If a line holds the word "below", copy it from the entries.

** Given records follows **

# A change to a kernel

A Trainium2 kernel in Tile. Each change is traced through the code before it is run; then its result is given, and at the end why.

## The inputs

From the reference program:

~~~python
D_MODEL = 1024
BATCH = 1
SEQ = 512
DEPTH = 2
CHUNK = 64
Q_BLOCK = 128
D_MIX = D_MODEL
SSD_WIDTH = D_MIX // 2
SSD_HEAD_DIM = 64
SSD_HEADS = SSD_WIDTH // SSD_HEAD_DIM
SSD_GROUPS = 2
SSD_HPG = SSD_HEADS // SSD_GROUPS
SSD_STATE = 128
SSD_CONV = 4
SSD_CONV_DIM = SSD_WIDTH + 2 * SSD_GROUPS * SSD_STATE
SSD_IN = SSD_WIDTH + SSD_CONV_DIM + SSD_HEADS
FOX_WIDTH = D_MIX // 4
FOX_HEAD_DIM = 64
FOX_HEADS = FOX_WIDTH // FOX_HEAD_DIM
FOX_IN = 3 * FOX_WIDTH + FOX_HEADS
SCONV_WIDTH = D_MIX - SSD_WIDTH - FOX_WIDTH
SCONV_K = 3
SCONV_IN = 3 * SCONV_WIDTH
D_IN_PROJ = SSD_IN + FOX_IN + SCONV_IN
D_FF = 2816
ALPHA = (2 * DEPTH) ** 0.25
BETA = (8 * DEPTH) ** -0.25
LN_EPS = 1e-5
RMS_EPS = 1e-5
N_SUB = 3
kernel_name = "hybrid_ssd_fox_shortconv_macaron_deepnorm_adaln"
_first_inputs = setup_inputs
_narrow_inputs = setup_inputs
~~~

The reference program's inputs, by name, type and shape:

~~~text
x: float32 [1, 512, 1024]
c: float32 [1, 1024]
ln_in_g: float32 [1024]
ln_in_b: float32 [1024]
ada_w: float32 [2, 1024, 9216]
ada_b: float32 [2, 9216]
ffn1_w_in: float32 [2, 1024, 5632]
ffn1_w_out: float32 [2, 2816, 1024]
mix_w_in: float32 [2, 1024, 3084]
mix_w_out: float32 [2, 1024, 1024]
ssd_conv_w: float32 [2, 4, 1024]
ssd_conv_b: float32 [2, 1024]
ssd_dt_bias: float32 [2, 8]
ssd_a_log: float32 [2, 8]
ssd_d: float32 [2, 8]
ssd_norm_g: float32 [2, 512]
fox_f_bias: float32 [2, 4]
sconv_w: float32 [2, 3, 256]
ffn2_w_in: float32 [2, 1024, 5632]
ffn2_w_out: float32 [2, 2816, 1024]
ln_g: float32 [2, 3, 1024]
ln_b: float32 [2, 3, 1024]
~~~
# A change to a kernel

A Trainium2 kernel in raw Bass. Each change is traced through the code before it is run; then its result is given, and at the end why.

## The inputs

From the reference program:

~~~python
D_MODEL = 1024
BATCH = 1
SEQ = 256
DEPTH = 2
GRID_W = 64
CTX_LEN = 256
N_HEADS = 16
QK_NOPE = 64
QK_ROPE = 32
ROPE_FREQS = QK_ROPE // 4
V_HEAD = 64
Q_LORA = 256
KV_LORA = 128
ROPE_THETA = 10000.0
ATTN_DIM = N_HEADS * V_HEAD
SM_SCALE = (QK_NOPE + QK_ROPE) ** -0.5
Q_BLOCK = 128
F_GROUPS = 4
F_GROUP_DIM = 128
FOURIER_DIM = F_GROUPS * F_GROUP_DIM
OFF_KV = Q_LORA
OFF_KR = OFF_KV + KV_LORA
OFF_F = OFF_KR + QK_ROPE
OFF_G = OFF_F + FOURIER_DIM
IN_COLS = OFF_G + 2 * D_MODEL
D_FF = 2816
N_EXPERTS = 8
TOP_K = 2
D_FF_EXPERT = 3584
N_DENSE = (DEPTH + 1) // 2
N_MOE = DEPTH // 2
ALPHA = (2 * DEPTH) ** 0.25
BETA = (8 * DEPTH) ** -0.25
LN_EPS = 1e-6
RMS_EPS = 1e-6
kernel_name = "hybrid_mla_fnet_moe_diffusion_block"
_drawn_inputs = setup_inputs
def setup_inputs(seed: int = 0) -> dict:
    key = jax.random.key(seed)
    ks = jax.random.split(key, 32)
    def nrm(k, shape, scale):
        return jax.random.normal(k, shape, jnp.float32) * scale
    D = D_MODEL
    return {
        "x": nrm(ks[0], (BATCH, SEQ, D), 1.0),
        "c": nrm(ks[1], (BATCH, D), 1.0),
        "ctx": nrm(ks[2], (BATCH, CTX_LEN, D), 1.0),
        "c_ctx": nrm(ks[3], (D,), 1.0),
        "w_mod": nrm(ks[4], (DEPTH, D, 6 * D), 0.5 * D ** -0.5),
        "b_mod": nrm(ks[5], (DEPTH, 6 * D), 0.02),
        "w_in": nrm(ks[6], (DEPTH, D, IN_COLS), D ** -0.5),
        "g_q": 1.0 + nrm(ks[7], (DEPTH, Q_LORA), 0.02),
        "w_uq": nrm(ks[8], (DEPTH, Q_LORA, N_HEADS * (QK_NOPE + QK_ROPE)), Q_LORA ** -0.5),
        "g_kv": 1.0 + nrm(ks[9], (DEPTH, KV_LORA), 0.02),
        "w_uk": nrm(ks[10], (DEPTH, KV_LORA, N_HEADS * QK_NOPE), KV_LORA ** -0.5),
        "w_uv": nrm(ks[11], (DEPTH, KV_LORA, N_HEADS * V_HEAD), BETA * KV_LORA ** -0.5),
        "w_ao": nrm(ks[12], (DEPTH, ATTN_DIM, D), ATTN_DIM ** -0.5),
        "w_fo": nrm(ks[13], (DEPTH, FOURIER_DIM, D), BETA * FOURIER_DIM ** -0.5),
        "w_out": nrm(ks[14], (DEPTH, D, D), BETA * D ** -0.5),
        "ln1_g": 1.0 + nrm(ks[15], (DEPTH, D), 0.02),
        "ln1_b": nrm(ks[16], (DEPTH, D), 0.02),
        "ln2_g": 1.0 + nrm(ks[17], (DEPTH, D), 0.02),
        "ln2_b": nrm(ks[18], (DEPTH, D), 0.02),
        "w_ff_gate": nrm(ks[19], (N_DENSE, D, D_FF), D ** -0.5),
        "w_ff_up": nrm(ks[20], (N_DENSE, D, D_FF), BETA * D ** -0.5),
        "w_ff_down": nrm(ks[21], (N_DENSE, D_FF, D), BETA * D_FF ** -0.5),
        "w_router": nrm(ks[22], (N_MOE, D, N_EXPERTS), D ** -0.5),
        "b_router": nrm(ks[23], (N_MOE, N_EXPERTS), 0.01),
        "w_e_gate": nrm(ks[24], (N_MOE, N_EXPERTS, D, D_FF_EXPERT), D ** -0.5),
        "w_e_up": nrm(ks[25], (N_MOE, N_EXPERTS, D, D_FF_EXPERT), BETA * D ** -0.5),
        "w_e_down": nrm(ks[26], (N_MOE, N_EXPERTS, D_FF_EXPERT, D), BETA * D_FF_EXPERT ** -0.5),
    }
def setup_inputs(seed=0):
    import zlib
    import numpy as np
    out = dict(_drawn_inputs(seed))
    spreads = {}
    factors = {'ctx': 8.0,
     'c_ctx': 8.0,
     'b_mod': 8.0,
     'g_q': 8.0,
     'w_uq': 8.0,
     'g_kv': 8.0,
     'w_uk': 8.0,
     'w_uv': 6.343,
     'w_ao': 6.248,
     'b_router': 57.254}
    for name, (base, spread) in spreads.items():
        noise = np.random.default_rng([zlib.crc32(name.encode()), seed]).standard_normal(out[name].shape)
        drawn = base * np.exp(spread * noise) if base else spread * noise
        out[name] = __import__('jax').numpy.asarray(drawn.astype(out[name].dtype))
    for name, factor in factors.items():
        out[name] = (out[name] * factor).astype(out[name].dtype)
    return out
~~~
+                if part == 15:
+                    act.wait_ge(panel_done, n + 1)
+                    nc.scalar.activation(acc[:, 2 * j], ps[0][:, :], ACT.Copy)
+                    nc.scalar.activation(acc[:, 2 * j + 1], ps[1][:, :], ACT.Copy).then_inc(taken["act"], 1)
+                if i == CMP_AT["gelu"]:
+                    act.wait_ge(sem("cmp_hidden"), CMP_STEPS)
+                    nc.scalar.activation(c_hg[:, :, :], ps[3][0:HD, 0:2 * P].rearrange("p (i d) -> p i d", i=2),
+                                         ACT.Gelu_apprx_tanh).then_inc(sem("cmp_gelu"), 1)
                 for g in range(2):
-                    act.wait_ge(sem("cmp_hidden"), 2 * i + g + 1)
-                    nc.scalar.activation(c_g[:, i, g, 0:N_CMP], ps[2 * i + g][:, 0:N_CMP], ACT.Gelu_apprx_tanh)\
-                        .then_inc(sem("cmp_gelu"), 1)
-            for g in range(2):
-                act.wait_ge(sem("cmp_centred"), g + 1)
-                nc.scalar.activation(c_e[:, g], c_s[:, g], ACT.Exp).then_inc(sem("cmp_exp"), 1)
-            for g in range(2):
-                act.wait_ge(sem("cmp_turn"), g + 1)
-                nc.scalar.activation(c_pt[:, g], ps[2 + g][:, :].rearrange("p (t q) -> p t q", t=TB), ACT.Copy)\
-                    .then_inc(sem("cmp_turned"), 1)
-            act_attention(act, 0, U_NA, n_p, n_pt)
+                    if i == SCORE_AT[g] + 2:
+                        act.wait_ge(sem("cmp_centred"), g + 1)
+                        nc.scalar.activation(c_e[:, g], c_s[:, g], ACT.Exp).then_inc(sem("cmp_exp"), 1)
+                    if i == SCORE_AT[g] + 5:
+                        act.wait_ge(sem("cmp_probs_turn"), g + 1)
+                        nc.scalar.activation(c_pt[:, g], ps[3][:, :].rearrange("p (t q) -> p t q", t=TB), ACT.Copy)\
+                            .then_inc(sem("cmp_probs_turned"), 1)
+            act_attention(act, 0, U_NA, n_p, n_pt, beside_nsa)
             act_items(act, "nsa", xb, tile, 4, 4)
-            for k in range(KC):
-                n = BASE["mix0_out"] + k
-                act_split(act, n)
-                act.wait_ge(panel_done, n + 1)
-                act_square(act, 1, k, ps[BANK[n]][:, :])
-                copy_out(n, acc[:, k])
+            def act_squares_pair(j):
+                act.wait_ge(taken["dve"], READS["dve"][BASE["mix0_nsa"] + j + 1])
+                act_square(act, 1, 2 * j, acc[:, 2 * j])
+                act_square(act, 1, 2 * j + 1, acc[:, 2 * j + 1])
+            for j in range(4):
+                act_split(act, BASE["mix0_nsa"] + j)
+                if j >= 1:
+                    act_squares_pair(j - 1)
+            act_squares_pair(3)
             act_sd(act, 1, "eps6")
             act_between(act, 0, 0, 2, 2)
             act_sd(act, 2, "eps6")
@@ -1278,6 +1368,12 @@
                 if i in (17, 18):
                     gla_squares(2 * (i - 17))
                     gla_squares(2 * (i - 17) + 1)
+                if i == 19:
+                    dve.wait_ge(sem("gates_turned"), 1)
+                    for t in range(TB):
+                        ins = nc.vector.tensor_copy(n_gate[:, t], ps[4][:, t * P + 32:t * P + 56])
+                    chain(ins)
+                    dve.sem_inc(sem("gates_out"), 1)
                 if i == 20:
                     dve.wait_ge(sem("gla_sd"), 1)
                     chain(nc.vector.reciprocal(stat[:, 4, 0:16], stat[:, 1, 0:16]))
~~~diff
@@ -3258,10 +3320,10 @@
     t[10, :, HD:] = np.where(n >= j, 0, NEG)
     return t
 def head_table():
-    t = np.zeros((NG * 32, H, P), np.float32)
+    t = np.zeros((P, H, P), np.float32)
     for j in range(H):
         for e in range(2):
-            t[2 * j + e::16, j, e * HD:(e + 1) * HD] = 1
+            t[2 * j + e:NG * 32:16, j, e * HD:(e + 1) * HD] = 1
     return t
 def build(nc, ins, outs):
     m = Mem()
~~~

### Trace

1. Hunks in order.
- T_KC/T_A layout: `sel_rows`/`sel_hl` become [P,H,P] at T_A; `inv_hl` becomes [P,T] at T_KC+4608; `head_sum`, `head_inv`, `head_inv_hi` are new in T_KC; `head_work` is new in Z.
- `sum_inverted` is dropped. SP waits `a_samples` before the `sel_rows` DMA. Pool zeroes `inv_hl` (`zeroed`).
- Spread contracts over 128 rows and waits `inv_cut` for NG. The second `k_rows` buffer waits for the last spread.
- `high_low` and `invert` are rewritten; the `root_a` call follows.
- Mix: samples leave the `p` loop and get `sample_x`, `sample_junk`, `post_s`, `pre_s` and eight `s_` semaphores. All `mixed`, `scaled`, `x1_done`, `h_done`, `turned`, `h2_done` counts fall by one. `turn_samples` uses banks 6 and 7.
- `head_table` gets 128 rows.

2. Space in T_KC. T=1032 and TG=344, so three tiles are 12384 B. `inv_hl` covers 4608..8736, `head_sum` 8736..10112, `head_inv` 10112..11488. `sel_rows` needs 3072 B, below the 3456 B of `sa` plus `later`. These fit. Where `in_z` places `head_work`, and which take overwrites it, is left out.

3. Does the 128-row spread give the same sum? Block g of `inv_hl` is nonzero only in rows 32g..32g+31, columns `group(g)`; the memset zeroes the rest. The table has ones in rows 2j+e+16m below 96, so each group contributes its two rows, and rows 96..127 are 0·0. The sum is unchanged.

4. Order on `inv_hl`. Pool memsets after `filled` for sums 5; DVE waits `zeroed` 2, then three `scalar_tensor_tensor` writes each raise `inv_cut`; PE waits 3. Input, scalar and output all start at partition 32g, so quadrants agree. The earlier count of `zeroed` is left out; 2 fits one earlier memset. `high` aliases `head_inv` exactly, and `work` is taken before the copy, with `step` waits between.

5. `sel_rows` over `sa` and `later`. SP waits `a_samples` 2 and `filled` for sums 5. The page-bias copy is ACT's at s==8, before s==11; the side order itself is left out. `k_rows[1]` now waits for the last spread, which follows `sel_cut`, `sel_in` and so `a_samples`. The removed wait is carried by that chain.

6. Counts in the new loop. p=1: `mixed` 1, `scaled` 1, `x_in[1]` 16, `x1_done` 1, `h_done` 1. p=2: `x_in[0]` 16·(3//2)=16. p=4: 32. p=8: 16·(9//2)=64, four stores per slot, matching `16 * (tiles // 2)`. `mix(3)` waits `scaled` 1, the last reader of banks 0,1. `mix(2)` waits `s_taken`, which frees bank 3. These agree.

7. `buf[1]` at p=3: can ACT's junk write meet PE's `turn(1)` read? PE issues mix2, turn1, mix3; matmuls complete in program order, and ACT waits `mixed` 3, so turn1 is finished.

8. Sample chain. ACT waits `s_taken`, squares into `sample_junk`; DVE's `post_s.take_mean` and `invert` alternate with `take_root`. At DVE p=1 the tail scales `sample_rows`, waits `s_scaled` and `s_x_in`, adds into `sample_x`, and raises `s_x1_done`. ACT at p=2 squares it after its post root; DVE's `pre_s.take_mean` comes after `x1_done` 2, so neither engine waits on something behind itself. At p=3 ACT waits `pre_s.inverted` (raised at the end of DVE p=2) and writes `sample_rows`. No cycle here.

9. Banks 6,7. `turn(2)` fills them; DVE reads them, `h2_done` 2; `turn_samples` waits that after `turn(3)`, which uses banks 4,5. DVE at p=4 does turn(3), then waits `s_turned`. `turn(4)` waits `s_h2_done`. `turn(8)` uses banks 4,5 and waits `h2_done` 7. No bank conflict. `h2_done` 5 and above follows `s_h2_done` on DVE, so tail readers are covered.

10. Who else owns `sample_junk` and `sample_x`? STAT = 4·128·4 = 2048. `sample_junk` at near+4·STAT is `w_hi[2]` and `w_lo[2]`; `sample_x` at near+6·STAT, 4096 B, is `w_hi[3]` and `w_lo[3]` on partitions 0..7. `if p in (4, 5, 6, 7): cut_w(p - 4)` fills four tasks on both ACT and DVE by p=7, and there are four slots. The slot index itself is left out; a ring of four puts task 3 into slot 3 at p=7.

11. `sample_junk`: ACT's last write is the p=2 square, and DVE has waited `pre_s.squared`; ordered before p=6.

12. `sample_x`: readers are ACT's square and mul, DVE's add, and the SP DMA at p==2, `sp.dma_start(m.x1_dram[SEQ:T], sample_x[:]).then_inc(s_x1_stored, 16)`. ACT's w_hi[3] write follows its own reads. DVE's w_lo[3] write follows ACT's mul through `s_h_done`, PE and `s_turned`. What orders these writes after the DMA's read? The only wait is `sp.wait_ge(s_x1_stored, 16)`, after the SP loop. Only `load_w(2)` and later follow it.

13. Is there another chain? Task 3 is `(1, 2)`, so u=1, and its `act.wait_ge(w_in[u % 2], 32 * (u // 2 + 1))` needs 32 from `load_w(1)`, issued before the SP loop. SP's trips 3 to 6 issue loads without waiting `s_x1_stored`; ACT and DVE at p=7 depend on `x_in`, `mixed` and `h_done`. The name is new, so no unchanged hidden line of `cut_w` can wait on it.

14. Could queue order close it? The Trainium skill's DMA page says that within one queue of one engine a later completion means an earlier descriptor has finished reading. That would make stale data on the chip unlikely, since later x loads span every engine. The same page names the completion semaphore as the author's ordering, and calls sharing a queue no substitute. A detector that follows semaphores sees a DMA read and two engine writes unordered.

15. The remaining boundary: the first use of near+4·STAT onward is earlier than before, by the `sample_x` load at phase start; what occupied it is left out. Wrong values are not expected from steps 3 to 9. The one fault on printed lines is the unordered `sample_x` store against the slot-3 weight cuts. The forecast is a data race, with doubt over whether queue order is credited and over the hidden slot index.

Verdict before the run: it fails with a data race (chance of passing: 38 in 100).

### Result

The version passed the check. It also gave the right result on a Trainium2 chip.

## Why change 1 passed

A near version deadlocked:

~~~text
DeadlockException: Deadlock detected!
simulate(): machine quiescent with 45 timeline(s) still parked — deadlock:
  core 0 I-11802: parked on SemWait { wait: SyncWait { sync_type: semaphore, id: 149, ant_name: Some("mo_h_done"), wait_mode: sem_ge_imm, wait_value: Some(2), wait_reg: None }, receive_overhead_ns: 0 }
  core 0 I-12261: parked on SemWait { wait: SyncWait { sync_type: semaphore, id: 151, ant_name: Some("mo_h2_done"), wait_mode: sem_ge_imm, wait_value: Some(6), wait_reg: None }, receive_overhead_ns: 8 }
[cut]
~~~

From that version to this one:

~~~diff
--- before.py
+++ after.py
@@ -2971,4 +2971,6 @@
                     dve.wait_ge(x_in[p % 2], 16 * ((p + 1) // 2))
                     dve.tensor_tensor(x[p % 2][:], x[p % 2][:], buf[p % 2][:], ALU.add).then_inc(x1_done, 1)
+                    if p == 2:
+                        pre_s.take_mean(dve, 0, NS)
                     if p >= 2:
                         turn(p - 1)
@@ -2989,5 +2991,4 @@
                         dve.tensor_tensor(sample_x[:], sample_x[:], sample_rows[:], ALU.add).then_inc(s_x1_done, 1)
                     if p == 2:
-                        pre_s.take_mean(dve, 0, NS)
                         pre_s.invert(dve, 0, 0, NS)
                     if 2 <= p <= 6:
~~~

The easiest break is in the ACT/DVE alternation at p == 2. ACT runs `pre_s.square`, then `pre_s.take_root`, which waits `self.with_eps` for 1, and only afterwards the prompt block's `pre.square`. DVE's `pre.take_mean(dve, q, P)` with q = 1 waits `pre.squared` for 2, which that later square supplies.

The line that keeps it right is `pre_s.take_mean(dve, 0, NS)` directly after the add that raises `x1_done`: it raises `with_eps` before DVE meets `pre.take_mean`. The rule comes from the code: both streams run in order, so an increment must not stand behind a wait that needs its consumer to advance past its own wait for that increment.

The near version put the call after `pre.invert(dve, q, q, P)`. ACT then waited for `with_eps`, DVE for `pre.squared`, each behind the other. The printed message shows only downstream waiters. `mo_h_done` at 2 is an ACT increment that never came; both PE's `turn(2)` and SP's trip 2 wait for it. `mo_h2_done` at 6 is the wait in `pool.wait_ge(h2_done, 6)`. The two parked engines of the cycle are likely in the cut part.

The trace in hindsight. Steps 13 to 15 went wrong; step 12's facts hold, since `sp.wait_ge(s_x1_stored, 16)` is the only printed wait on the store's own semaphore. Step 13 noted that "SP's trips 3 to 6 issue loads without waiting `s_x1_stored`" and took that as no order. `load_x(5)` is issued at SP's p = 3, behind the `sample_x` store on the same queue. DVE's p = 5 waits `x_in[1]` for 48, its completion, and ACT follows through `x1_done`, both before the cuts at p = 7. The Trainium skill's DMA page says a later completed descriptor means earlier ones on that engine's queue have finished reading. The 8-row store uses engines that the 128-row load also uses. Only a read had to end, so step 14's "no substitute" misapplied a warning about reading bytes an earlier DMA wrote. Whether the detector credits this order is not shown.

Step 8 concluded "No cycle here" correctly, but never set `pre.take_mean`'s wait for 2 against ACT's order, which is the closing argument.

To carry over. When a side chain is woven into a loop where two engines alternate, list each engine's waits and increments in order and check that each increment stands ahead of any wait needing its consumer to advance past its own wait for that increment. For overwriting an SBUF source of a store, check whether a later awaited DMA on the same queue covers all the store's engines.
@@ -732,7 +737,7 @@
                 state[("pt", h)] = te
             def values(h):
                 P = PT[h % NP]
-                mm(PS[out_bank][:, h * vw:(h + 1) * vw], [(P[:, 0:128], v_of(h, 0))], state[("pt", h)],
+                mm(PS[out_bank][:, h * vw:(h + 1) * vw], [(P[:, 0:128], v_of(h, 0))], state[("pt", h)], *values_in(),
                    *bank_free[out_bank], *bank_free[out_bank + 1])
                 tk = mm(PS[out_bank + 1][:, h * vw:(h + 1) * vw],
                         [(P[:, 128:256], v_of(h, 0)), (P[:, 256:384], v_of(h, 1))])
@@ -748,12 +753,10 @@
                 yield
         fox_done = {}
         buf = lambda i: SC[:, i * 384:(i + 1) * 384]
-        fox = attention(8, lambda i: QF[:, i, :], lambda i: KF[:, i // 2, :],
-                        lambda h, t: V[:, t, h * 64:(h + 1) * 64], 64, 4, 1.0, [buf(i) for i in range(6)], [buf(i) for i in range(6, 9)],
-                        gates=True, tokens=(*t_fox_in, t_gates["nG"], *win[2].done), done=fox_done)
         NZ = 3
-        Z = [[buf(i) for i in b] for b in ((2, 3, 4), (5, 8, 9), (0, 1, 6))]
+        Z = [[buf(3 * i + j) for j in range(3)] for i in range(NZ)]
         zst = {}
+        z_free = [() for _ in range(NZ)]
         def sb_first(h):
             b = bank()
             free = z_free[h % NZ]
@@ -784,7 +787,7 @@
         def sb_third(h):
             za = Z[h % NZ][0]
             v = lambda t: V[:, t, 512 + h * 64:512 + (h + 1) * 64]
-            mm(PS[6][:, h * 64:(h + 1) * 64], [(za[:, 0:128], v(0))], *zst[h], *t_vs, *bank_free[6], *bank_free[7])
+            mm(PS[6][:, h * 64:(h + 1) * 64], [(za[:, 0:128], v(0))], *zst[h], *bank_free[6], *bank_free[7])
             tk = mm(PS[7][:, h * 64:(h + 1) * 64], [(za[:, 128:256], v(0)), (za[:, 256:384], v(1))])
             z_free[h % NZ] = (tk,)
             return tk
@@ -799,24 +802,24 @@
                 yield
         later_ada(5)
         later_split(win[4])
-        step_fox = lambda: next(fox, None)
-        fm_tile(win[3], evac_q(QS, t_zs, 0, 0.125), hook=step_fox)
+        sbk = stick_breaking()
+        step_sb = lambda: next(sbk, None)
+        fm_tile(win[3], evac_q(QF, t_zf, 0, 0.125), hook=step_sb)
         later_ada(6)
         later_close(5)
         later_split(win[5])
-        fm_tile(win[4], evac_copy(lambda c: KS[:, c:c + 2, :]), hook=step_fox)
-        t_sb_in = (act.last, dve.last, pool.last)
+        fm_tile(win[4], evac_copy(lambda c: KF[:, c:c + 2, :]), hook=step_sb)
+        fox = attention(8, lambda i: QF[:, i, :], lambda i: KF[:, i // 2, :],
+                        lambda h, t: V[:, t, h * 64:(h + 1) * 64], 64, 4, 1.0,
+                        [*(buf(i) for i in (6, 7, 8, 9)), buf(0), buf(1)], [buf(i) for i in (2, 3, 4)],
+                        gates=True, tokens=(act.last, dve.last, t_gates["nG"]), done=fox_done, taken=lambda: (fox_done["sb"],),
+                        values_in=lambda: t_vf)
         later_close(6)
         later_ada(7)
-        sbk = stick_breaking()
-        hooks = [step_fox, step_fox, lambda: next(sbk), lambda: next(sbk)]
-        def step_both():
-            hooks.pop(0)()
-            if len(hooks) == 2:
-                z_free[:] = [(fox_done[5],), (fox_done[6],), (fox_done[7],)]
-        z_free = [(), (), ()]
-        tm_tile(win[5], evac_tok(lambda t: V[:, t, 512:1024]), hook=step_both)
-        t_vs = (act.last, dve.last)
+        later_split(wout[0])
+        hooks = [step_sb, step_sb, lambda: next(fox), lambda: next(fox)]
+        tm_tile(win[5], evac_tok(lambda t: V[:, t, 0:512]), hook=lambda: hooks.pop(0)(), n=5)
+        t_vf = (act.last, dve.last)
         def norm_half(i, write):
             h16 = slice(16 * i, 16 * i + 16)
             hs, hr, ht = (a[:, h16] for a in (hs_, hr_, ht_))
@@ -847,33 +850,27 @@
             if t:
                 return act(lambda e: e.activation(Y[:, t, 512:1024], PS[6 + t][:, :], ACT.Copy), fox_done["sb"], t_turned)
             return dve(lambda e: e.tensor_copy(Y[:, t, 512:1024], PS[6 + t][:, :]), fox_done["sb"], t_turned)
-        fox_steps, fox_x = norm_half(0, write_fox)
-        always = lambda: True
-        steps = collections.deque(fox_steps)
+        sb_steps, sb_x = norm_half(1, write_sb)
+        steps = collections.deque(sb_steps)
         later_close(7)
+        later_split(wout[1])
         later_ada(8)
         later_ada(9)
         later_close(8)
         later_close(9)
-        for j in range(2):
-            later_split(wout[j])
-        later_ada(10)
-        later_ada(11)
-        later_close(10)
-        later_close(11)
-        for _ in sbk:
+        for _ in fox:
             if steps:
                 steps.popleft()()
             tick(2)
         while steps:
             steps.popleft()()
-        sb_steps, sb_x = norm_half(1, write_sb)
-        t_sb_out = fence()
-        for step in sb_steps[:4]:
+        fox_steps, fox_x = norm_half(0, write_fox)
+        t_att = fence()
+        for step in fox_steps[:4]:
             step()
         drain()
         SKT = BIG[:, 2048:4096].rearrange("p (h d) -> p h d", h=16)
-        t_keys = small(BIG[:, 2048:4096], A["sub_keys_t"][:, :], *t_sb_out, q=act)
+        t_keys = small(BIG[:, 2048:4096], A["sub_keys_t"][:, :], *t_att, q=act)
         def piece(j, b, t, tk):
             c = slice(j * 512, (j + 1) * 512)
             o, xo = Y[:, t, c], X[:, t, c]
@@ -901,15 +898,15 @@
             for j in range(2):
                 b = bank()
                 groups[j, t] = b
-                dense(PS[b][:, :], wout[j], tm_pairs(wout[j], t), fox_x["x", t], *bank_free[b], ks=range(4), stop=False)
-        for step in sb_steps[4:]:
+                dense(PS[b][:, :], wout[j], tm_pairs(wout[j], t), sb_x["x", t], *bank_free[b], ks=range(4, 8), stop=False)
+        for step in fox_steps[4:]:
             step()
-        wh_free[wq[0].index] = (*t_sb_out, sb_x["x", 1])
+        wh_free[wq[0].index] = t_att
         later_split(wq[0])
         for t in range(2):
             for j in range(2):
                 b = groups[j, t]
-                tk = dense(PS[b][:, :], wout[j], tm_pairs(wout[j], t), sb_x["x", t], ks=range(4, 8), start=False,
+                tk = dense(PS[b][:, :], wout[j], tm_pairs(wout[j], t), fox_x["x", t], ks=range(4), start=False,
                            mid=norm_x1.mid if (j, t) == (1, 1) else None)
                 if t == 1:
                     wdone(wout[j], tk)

** End of Given records **

▶ **Reply**:
2. Space in T_KC. T=1032 and TG=344, so three tiles are 12384 B. `inv_hl` covers 4608..8736, `head_sum` 8736..10112, `head_inv` 10112..11488. `sel_rows` needs 3072 B, below the 3456 B of `sa` plus `later`. These fit. Where `in_z` places `head_work`, and which take overwrites it, is left out.
3. Does the 128-row spread give the same sum? Block g of `inv_hl` is nonzero only in rows 32g..32g+31, columns `group(g)`; the memset zeroes the rest. The table has ones in rows 2j+e+16m below 96, so each group contributes its two rows, and rows 96..127 are 0·0. The sum is unchanged.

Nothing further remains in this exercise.